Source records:
*** Begin section ***

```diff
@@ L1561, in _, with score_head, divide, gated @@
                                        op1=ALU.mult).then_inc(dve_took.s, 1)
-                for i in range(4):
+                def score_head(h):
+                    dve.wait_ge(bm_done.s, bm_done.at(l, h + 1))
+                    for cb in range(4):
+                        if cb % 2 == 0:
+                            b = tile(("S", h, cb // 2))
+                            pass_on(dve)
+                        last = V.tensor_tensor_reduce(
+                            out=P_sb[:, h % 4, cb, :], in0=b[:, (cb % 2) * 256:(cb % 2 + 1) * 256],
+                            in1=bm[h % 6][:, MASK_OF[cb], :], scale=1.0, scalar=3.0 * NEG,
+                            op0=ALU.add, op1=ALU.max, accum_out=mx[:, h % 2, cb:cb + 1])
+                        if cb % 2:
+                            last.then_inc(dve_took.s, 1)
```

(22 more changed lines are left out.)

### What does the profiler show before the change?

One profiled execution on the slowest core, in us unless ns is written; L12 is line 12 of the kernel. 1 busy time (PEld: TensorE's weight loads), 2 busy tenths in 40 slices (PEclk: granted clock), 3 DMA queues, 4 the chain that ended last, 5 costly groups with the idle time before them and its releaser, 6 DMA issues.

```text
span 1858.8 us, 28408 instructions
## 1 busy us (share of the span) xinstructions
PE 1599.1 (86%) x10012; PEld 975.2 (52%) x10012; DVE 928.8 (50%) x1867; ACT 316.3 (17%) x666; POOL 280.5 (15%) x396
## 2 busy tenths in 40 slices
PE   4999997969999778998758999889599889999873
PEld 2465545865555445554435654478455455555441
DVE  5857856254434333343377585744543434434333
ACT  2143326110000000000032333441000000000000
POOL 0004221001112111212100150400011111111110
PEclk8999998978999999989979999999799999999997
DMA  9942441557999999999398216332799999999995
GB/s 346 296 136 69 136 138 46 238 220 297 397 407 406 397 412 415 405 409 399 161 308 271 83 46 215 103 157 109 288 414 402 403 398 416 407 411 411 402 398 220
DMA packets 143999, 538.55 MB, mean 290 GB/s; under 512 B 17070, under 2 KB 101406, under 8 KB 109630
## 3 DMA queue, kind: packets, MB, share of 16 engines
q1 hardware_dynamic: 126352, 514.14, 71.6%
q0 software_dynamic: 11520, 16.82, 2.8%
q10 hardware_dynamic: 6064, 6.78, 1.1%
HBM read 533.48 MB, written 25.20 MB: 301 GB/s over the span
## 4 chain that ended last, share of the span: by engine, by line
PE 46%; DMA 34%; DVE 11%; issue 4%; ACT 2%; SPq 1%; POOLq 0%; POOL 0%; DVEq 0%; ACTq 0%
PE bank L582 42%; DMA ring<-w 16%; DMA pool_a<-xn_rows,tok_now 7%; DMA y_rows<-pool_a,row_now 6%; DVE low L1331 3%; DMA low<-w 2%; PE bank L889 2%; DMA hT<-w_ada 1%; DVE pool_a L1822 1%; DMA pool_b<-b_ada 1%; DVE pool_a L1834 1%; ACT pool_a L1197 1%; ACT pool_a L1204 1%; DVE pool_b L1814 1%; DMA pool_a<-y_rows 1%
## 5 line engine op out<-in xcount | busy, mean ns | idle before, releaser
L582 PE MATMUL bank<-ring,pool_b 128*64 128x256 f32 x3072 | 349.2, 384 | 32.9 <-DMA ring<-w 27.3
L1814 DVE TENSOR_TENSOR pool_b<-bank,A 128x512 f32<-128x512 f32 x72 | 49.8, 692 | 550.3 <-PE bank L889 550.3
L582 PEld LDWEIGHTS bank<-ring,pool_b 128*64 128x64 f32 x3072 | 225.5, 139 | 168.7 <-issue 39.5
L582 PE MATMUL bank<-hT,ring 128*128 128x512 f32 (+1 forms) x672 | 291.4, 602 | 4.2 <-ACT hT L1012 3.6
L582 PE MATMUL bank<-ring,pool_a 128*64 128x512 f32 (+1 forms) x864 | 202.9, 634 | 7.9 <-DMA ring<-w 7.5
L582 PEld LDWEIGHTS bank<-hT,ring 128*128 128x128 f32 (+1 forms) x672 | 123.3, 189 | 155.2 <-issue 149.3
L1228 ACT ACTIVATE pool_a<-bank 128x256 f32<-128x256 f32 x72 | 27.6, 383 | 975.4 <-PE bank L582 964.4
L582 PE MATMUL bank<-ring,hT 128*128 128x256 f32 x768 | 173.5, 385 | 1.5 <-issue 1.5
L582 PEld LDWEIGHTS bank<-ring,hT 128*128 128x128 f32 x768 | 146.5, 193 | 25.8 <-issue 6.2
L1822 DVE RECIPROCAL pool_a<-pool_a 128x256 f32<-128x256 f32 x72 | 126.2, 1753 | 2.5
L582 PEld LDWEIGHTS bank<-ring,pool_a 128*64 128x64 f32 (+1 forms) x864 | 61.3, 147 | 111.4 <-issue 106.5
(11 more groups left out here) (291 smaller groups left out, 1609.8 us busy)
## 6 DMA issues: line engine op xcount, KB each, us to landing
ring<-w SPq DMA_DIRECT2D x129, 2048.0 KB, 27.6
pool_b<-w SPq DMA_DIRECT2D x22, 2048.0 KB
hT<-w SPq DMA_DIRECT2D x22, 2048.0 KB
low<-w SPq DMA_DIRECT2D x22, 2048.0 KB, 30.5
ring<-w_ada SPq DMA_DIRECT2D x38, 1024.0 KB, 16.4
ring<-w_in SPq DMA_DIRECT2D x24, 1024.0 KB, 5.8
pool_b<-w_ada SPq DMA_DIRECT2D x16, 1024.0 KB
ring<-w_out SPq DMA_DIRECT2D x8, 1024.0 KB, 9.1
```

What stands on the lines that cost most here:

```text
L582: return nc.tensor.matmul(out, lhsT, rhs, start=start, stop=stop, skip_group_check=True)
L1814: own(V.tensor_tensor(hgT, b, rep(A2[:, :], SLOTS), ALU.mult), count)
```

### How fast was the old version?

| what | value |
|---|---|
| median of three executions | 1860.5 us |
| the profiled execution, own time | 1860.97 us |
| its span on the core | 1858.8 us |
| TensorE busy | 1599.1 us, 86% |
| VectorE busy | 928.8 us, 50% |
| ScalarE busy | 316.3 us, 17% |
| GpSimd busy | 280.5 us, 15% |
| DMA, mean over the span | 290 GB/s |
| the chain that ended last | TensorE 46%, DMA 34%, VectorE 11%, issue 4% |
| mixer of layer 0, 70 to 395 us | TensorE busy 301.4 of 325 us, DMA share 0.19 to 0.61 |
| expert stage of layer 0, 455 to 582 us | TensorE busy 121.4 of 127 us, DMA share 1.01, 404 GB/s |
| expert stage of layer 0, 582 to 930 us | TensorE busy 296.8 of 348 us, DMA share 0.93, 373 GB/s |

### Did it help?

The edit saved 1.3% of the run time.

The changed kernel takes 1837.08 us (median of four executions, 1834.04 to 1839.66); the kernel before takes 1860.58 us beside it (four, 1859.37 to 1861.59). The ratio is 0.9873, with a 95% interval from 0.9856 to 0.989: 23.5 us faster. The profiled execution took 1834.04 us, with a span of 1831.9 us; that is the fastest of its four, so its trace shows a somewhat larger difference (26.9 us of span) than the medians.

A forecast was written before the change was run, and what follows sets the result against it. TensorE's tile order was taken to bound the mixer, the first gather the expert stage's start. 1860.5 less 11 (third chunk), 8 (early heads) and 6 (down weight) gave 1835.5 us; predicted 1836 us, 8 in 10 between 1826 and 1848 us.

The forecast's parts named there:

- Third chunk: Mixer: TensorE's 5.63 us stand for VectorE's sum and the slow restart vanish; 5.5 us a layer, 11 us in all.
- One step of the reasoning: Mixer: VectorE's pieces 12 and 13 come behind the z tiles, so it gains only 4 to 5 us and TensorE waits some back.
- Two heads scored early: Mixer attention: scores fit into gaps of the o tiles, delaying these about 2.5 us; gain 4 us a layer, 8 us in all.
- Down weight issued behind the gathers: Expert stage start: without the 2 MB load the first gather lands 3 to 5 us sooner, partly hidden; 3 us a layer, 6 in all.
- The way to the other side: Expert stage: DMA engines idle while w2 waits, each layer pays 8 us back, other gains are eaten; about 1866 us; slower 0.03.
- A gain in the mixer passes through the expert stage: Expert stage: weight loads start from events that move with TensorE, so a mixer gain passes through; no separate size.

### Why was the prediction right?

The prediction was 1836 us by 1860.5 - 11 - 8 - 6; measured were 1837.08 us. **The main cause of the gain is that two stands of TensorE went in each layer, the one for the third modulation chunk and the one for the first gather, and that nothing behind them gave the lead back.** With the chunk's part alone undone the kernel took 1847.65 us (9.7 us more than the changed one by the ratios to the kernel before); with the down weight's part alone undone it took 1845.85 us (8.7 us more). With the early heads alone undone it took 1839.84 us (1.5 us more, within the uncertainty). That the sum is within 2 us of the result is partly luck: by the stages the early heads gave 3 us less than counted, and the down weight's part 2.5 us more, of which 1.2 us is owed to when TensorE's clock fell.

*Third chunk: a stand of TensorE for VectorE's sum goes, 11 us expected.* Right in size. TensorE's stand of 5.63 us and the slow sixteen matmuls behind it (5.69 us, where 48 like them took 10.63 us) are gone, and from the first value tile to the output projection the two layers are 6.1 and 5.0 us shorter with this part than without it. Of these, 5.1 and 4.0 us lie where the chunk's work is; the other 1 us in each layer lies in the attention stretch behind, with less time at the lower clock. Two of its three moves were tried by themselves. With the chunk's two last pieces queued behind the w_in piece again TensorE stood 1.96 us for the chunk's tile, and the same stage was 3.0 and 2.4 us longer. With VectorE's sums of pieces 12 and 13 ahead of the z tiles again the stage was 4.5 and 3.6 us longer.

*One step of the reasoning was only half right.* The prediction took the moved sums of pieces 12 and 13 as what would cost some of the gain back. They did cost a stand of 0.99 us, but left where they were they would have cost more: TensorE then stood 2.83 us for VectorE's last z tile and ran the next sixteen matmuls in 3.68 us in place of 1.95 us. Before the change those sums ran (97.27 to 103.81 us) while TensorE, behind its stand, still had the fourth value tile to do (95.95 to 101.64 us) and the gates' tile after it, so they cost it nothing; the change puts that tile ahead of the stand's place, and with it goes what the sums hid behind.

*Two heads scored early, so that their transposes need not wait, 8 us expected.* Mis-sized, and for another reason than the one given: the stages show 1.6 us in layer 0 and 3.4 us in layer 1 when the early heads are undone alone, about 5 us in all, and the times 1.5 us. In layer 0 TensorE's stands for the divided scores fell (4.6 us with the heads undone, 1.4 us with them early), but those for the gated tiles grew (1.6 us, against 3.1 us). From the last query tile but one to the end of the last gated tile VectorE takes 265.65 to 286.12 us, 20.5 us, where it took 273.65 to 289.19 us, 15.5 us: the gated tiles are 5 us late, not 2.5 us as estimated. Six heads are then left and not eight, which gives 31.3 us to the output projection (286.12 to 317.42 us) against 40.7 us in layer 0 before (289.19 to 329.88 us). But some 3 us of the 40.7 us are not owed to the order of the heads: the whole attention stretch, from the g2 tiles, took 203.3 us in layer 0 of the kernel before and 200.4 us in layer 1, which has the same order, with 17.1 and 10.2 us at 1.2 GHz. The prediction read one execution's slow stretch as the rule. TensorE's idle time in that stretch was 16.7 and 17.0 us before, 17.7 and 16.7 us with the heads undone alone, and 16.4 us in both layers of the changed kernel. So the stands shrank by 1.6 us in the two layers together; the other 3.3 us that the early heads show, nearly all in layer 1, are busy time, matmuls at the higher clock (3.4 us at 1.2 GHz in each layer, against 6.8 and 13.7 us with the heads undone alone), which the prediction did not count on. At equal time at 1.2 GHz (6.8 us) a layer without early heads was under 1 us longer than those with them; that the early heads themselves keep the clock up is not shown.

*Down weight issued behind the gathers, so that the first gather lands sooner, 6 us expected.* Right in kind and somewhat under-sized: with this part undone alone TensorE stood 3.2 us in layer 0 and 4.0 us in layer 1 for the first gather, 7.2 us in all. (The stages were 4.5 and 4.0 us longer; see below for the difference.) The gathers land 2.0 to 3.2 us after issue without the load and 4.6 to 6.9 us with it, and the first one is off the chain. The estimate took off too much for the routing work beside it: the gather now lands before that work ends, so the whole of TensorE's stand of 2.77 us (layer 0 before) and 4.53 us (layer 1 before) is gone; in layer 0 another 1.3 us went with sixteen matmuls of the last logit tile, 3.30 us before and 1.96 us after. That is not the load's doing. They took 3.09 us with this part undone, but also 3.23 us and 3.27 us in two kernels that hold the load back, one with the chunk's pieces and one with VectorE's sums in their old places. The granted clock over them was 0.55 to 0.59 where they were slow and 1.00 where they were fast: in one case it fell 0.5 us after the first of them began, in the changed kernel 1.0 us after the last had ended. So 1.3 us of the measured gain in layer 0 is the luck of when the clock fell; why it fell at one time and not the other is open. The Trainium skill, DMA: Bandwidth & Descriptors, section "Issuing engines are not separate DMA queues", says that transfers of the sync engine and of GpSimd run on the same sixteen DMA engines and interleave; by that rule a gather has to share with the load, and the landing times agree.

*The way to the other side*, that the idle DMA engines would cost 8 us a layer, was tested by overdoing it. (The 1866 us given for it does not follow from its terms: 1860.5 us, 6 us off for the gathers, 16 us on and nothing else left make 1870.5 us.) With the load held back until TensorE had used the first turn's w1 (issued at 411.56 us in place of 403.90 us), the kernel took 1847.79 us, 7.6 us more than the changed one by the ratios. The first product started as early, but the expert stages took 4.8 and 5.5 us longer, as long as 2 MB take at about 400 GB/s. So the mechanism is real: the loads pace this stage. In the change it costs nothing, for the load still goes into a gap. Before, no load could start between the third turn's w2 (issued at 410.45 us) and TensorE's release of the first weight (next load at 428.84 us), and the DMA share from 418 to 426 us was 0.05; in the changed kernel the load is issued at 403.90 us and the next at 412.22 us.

*** End section ***

Where in the records does the string "mean" appear? Copy every line that has it.

(Answer area):
DMA packets 143999, 538.55 MB, mean 290 GB/s; under 512 B 17070, under 2 KB 101406, under 8 KB 109630
## 5 line engine op out<-in xcount | busy, mean ns | idle before, releaser
| DMA, mean over the span | 290 GB/s |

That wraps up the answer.